§ Directions for this task:
Please write out the listing beneath this sentence exactly, from its first line to the line with "key = jax.random.key(seed)", and stop there.
======== Dataset excerpts
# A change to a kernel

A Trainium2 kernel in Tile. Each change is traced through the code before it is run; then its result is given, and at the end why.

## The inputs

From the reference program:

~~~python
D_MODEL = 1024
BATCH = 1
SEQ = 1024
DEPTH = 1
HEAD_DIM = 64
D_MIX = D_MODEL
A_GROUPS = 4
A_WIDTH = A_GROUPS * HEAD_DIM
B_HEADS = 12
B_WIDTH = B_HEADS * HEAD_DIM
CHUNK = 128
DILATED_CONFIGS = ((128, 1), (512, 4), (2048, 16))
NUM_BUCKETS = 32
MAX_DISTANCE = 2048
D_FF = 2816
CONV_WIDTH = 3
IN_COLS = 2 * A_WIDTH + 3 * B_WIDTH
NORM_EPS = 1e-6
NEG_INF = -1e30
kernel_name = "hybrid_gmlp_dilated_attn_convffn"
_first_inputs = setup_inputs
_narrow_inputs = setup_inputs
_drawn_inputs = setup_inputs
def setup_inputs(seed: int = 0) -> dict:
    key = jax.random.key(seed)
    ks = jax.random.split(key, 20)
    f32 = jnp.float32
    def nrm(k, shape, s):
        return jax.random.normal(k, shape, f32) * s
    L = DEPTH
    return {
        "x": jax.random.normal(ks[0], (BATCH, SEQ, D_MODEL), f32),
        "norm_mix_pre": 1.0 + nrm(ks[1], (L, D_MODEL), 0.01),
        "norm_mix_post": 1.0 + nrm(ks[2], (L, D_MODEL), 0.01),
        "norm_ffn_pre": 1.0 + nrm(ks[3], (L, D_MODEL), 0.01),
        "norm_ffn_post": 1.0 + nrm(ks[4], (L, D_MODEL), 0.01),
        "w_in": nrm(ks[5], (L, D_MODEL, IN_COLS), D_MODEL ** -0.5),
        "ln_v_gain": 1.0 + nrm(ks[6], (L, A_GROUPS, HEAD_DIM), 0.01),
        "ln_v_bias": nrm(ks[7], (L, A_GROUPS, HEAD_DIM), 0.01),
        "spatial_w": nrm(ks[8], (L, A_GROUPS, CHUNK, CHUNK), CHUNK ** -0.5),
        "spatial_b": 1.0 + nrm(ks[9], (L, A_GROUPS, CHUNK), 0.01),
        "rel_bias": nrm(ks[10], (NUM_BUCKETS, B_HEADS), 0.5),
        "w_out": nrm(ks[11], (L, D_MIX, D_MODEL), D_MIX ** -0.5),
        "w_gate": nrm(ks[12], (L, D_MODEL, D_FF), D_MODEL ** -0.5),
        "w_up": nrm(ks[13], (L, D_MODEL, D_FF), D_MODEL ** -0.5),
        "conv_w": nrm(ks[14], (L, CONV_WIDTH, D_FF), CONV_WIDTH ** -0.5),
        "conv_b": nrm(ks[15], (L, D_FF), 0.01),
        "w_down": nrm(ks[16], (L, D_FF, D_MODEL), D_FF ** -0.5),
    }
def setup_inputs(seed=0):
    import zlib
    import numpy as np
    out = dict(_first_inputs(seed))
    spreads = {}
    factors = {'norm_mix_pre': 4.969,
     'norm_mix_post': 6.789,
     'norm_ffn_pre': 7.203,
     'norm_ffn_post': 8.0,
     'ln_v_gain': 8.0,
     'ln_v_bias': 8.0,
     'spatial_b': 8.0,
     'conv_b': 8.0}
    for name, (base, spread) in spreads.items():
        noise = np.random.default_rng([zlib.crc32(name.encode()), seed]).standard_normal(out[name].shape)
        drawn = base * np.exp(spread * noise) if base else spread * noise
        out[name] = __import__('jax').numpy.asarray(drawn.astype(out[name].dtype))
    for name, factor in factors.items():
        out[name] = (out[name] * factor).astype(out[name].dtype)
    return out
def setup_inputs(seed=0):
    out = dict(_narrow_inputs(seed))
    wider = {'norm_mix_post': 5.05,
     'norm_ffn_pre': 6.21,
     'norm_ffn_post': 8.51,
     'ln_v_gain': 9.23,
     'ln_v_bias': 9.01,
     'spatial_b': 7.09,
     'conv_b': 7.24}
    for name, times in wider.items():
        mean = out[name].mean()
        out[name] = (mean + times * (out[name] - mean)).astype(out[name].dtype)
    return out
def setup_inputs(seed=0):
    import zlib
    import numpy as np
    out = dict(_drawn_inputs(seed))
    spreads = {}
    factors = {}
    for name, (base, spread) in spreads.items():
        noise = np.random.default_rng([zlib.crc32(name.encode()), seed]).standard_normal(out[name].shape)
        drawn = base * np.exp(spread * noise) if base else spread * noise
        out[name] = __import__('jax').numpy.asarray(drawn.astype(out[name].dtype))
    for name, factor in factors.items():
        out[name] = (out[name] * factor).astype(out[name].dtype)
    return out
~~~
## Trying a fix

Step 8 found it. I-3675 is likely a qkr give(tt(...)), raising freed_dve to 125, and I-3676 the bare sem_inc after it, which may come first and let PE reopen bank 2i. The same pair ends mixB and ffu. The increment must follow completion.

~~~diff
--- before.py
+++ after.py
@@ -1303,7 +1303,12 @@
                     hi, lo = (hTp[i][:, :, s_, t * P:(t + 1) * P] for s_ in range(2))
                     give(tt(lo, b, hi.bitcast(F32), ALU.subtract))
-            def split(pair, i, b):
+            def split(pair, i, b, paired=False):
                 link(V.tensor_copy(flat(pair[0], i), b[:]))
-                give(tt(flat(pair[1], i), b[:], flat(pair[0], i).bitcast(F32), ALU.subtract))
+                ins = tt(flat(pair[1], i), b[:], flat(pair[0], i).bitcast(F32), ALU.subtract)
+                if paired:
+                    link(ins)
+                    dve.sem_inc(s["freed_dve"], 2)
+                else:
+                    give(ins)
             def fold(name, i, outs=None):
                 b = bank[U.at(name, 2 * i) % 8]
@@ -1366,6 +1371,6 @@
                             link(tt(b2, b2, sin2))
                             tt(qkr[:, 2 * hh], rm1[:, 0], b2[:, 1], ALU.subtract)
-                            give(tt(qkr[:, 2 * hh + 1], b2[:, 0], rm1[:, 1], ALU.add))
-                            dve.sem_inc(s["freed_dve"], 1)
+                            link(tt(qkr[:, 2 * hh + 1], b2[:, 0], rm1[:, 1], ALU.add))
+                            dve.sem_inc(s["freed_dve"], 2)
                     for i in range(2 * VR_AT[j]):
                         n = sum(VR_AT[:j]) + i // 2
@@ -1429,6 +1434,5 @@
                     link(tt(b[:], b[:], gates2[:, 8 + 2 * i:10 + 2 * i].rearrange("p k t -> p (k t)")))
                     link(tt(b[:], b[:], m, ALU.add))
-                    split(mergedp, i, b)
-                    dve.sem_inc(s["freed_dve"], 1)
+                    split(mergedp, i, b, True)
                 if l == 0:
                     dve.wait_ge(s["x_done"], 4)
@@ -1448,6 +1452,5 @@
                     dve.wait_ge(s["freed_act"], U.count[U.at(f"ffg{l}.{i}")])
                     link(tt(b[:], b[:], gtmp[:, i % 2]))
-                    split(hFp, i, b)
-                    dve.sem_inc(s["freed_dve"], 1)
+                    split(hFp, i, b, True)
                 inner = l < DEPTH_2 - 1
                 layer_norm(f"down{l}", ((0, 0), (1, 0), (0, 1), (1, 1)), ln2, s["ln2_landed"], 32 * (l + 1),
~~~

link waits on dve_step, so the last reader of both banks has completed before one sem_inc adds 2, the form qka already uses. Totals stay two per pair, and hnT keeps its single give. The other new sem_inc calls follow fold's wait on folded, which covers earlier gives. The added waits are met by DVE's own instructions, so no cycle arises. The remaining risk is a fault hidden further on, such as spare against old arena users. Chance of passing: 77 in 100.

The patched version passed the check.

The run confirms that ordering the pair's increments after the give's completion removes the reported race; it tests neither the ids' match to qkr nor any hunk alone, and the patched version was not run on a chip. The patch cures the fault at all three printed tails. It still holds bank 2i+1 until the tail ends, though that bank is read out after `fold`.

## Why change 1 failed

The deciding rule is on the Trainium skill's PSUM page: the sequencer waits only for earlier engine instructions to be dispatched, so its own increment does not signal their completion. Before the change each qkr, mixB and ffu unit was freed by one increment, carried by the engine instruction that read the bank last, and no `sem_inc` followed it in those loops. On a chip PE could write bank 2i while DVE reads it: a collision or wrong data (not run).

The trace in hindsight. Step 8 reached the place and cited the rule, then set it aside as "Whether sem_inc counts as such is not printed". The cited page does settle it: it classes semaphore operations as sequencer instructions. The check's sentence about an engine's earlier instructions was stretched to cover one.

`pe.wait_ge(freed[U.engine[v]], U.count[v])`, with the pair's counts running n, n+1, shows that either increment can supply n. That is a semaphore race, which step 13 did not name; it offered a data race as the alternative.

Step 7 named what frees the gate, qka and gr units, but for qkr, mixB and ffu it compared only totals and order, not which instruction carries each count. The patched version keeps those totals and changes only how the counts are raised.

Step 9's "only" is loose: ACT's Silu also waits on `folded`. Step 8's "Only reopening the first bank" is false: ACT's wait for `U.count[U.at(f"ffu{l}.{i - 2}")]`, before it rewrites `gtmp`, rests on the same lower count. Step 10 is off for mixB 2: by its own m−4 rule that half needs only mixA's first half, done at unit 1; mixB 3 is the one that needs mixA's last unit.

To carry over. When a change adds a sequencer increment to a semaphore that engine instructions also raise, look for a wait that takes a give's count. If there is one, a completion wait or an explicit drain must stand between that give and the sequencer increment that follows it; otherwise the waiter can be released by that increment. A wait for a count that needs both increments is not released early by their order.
================
§ Worked solution:
# A change to a kernel

A Trainium2 kernel in Tile. Each change is traced through the code before it is run; then its result is given, and at the end why.

## The inputs

From the reference program:

~~~python
D_MODEL = 1024
BATCH = 1
SEQ = 1024
DEPTH = 1
HEAD_DIM = 64
D_MIX = D_MODEL
A_GROUPS = 4
A_WIDTH = A_GROUPS * HEAD_DIM
B_HEADS = 12
B_WIDTH = B_HEADS * HEAD_DIM
CHUNK = 128
DILATED_CONFIGS = ((128, 1), (512, 4), (2048, 16))
NUM_BUCKETS = 32
MAX_DISTANCE = 2048
D_FF = 2816
CONV_WIDTH = 3
IN_COLS = 2 * A_WIDTH + 3 * B_WIDTH
NORM_EPS = 1e-6
NEG_INF = -1e30
kernel_name = "hybrid_gmlp_dilated_attn_convffn"
_first_inputs = setup_inputs
_narrow_inputs = setup_inputs
_drawn_inputs = setup_inputs
def setup_inputs(seed: int = 0) -> dict:
    key = jax.random.key(seed)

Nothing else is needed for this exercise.